■ What you have to do: When the line containing "2. Space and" appears in the entries below, begin printing there and stop after the line containing "4. PSUM bank"; print each of those lines exactly and no other line.

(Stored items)
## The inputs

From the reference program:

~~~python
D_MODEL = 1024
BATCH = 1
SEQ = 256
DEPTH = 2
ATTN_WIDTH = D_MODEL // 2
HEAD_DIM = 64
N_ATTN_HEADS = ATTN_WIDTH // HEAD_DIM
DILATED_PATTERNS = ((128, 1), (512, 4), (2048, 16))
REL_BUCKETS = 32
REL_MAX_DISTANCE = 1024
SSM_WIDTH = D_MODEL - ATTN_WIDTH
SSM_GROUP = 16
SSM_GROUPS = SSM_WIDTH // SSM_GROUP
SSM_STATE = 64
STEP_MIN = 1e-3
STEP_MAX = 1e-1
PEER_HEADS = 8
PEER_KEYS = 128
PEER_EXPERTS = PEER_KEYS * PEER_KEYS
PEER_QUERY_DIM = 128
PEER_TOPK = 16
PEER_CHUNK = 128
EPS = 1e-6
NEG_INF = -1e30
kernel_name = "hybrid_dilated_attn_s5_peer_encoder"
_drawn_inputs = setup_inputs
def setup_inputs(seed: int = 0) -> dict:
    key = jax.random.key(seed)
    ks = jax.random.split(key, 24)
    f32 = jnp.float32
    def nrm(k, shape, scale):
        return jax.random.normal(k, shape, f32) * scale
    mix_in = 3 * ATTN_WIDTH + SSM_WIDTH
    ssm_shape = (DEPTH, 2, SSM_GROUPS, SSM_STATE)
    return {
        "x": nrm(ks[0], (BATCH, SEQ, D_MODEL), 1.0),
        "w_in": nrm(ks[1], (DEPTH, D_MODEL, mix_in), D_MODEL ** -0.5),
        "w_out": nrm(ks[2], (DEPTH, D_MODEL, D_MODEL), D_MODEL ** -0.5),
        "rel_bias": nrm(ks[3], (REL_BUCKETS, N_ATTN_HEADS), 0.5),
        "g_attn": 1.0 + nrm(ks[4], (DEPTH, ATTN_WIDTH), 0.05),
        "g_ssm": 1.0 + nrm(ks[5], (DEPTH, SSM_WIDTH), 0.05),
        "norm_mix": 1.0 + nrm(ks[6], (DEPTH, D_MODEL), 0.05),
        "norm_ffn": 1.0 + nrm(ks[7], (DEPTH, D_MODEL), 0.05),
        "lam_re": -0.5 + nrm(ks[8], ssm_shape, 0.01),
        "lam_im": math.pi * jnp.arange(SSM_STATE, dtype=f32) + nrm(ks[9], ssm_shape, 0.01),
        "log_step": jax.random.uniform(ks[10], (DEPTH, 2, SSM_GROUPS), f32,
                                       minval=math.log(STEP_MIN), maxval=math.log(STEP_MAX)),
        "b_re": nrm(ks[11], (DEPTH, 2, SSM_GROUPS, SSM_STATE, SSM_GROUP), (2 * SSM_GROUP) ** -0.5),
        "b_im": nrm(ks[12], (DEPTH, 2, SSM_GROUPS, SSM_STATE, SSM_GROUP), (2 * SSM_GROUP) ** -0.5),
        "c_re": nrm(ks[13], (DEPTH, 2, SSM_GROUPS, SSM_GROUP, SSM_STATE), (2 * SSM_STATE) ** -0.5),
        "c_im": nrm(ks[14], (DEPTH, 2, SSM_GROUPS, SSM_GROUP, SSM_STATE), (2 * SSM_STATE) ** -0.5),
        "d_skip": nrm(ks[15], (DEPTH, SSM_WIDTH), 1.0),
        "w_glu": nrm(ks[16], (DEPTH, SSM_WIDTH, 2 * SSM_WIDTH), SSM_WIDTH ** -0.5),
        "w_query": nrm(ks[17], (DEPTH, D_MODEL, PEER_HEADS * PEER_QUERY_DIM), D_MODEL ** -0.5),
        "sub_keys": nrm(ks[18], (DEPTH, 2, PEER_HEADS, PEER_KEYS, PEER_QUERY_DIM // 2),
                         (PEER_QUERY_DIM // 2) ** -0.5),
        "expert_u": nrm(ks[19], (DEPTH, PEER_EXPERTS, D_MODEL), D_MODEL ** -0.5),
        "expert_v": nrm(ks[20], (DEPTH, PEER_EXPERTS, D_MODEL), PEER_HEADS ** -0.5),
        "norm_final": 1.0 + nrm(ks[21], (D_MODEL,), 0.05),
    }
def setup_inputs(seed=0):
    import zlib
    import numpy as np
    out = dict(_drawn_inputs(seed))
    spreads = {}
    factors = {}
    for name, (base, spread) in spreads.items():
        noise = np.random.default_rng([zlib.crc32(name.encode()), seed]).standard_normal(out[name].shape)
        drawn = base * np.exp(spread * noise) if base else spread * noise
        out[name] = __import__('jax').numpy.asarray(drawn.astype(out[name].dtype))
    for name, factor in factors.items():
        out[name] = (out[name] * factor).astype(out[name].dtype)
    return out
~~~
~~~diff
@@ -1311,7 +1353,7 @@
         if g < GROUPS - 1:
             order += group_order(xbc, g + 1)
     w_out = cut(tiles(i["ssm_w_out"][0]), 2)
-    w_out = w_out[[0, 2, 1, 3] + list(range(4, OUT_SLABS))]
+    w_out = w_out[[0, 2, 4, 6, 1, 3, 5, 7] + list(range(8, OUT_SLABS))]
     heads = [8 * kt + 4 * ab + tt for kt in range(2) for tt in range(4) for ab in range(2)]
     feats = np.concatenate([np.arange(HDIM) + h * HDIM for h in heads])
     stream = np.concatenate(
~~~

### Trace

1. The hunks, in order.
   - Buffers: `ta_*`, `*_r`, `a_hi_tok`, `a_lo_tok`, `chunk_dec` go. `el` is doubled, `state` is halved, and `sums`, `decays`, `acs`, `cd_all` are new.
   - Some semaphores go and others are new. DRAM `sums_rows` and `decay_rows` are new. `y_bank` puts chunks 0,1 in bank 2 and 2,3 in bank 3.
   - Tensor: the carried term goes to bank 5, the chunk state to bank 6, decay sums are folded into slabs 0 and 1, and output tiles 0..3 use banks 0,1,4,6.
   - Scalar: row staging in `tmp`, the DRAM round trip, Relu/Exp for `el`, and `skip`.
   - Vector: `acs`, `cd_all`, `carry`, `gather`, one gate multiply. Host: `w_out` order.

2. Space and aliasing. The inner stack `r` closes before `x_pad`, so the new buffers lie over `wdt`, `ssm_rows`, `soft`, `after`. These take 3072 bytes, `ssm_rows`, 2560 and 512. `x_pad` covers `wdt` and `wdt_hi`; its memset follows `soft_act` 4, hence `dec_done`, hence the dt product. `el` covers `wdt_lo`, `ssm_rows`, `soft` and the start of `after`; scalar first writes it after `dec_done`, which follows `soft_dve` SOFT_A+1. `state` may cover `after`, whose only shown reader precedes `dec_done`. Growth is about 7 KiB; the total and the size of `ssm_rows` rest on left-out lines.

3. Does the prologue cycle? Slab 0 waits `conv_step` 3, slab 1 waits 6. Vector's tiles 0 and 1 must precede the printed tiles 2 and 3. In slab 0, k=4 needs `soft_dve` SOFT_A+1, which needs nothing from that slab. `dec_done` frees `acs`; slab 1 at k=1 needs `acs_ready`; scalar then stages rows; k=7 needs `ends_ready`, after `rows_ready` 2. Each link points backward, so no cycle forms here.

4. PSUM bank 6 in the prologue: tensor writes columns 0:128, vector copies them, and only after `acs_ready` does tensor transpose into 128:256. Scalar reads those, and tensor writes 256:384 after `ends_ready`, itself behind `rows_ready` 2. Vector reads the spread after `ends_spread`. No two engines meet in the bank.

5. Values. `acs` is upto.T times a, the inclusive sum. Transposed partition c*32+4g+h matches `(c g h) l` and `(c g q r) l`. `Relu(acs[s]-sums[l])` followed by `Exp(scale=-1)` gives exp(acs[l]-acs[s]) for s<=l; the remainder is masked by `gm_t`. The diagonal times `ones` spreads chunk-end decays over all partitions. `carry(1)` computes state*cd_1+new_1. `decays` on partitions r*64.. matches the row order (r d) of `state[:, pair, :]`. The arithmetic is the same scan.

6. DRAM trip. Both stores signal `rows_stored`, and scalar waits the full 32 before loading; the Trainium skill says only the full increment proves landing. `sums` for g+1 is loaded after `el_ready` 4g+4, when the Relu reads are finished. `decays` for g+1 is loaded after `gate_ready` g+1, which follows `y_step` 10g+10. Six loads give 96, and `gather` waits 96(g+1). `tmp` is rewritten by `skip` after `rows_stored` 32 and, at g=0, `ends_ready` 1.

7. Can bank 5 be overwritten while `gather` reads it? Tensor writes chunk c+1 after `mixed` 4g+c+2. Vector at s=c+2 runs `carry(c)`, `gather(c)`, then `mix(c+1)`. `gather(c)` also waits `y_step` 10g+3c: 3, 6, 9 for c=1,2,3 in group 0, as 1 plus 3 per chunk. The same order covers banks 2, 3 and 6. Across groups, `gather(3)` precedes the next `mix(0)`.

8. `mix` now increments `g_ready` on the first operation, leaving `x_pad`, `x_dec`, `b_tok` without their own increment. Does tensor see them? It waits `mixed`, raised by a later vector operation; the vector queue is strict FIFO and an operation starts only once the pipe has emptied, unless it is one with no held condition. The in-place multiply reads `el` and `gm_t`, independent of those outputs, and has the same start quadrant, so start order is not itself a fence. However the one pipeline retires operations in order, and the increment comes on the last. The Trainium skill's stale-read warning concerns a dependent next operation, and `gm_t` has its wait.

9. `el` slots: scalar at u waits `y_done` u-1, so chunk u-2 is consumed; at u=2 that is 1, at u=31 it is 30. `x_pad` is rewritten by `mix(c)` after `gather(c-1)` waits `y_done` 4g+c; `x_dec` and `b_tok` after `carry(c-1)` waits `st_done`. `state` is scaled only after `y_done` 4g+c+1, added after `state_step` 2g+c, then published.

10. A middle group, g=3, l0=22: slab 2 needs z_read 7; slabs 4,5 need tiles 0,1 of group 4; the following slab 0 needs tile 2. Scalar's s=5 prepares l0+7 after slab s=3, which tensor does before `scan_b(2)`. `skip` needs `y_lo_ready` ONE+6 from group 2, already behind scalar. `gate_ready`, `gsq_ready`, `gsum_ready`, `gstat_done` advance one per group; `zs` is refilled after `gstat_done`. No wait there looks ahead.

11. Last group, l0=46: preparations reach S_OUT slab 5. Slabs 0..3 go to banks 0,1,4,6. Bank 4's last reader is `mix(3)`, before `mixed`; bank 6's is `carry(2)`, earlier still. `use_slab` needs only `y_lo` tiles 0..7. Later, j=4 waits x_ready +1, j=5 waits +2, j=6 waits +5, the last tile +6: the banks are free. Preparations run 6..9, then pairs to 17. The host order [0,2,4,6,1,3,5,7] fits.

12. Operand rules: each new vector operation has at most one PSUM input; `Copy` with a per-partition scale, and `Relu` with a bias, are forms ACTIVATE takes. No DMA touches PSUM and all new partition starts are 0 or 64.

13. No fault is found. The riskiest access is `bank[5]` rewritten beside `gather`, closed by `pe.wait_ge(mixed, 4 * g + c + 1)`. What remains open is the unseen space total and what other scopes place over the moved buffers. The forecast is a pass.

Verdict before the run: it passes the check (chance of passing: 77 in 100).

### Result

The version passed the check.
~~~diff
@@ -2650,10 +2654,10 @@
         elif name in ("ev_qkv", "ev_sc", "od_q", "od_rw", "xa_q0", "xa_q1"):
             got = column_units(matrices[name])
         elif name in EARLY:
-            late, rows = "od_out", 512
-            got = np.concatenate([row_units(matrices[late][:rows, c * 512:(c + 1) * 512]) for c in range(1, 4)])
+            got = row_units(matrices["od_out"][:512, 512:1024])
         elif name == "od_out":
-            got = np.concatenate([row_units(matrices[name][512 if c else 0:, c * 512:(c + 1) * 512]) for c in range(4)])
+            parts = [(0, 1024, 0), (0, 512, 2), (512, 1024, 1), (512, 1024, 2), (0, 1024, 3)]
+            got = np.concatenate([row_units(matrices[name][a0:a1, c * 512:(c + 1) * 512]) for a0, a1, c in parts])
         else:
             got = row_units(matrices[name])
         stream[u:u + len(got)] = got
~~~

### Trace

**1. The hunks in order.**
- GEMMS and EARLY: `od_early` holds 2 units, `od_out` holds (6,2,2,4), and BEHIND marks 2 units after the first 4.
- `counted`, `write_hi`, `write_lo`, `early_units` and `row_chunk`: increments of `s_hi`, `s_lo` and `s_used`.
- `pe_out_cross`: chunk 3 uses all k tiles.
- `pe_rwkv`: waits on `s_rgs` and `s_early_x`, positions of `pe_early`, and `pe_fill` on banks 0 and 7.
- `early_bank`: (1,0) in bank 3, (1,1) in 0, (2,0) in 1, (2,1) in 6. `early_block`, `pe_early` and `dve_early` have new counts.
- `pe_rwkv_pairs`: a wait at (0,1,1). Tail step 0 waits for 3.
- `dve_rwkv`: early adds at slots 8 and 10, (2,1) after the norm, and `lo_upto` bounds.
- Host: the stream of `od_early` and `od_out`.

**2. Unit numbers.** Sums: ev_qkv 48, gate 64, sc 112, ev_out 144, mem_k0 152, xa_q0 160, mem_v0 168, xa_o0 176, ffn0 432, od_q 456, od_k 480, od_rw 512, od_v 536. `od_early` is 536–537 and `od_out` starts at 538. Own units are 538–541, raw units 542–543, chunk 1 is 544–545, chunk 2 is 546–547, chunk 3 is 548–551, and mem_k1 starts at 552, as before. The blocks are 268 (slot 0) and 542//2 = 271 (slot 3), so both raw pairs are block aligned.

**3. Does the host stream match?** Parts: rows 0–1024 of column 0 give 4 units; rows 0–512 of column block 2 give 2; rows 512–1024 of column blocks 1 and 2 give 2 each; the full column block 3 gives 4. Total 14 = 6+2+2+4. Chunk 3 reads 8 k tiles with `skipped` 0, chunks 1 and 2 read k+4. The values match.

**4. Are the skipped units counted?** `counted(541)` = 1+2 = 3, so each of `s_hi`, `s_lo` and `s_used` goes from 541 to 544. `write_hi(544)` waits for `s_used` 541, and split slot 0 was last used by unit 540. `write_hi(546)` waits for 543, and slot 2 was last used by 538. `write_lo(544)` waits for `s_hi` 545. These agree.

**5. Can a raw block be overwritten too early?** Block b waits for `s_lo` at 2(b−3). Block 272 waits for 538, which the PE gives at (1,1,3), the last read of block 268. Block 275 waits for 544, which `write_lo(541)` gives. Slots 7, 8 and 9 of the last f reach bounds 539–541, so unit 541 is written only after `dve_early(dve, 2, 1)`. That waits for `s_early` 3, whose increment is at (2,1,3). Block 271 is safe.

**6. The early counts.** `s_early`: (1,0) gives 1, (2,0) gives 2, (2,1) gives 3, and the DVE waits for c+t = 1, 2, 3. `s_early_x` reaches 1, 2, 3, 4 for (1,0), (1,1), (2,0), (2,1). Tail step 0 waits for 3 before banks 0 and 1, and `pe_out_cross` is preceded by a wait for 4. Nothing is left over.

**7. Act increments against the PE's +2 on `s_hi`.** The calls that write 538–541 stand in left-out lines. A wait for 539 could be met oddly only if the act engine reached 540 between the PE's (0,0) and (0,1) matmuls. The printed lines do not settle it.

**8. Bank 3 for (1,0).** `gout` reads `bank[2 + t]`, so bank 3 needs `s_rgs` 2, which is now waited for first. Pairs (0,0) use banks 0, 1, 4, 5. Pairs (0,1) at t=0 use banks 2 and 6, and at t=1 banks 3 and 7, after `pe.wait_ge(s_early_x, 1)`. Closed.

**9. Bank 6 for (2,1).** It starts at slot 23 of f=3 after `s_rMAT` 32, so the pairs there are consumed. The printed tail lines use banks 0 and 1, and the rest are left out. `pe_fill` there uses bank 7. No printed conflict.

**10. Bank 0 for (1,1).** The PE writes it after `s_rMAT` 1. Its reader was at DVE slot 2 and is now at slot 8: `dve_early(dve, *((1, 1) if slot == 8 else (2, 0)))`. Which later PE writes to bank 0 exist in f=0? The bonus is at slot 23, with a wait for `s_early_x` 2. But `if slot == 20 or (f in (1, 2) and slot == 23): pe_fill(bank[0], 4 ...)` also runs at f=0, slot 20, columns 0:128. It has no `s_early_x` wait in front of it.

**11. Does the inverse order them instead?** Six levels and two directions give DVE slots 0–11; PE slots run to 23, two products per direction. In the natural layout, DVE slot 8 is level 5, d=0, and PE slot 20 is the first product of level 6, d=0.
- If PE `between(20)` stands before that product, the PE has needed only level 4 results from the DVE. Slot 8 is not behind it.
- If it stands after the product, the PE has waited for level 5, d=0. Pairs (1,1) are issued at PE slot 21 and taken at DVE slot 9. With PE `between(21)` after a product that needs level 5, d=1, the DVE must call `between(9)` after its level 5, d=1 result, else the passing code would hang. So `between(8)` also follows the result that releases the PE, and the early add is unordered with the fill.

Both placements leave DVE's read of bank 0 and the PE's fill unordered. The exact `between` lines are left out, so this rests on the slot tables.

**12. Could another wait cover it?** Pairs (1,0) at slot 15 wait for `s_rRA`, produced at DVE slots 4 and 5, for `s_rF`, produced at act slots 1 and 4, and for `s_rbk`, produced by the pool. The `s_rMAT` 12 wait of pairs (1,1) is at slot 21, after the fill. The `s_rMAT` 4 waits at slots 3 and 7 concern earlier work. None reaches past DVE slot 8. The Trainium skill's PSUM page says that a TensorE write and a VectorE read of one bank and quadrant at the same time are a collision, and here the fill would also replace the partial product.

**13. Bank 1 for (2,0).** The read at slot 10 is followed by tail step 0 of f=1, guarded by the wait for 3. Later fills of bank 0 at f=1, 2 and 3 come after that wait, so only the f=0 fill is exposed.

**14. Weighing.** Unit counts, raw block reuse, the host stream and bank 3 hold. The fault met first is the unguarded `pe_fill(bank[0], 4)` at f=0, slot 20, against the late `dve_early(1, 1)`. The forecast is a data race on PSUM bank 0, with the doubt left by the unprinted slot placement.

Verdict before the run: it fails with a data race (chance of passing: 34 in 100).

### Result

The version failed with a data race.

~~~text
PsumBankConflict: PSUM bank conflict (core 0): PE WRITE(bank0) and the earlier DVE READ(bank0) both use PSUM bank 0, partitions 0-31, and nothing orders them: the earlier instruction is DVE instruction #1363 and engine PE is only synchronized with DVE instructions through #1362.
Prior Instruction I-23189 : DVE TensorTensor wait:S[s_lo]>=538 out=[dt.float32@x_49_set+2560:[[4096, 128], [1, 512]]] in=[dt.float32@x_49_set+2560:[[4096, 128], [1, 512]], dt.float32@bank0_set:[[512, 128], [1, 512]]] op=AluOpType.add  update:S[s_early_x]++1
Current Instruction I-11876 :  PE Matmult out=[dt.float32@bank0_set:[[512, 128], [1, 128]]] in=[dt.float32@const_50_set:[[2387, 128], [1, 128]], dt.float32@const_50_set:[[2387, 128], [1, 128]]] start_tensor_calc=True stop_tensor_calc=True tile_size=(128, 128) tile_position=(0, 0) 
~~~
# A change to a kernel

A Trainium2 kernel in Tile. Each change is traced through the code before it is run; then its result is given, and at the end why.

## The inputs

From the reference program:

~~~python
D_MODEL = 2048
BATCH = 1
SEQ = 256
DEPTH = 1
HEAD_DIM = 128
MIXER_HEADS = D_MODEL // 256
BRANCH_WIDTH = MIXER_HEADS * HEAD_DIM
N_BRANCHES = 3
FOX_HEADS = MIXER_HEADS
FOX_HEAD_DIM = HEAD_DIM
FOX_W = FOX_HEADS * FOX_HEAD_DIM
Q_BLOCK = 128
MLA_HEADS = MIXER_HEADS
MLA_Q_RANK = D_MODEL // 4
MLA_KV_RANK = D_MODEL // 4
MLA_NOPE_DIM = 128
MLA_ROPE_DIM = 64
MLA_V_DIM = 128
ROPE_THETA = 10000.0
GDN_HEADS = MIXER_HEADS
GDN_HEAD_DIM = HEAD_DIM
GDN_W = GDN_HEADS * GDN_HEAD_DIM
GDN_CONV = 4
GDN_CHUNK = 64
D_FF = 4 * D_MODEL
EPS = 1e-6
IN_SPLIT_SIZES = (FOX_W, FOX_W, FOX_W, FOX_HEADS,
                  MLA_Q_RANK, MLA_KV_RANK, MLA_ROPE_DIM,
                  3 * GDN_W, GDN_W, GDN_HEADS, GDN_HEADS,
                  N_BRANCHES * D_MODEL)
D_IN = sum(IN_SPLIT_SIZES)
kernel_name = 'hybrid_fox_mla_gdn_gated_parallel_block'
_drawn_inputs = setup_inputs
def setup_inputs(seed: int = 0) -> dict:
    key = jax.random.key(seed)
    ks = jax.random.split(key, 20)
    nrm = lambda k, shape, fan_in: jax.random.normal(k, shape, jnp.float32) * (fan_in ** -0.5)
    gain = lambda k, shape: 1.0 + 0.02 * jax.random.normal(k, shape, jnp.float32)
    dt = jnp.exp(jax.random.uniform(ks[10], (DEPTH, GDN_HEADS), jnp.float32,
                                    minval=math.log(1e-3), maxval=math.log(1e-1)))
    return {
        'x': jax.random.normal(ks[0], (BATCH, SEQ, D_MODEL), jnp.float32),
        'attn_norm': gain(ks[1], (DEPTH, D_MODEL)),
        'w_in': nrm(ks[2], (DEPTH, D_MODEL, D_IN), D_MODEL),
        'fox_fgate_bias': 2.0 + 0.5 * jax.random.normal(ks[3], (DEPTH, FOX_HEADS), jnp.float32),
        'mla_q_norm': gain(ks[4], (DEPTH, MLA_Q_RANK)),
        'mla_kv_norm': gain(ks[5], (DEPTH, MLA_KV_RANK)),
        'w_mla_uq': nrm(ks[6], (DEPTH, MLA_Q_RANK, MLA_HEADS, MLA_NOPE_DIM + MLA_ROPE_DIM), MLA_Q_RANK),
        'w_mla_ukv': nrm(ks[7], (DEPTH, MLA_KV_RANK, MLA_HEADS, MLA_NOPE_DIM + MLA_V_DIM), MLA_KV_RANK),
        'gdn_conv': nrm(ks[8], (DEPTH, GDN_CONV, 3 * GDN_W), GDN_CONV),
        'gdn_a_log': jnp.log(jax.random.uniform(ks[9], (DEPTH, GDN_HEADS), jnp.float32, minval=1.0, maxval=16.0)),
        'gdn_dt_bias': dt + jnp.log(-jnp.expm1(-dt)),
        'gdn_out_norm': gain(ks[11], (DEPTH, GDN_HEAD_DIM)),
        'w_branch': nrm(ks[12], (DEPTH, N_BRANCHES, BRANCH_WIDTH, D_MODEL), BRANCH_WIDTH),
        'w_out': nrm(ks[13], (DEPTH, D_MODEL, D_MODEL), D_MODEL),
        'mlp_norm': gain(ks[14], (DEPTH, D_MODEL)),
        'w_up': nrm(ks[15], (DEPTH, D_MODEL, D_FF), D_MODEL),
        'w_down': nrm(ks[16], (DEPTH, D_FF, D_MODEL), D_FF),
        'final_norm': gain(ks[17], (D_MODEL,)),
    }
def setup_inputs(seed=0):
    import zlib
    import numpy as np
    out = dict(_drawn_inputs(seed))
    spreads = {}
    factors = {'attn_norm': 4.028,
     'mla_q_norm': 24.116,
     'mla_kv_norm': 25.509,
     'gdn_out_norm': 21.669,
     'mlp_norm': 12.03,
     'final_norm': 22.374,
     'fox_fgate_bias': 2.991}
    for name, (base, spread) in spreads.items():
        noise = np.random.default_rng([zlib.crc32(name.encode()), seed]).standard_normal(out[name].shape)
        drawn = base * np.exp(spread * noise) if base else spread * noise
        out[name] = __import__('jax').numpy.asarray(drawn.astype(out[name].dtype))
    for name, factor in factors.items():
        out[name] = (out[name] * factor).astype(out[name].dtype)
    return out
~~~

■ Expected output:
2. Space and aliasing. The inner stack `r` closes before `x_pad`, so the new buffers lie over `wdt`, `ssm_rows`, `soft`, `after`. These take 3072 bytes, `ssm_rows`, 2560 and 512. `x_pad` covers `wdt` and `wdt_hi`; its memset follows `soft_act` 4, hence `dec_done`, hence the dt product. `el` covers `wdt_lo`, `ssm_rows`, `soft` and the start of `after`; scalar first writes it after `dec_done`, which follows `soft_dve` SOFT_A+1. `state` may cover `after`, whose only shown reader precedes `dec_done`. Growth is about 7 KiB; the total and the size of `ssm_rows` rest on left-out lines.

3. Does the prologue cycle? Slab 0 waits `conv_step` 3, slab 1 waits 6. Vector's tiles 0 and 1 must precede the printed tiles 2 and 3. In slab 0, k=4 needs `soft_dve` SOFT_A+1, which needs nothing from that slab. `dec_done` frees `acs`; slab 1 at k=1 needs `acs_ready`; scalar then stages rows; k=7 needs `ends_ready`, after `rows_ready` 2. Each link points backward, so no cycle forms here.

4. PSUM bank 6 in the prologue: tensor writes columns 0:128, vector copies them, and only after `acs_ready` does tensor transpose into 128:256. Scalar reads those, and tensor writes 256:384 after `ends_ready`, itself behind `rows_ready` 2. Vector reads the spread after `ends_spread`. No two engines meet in the bank.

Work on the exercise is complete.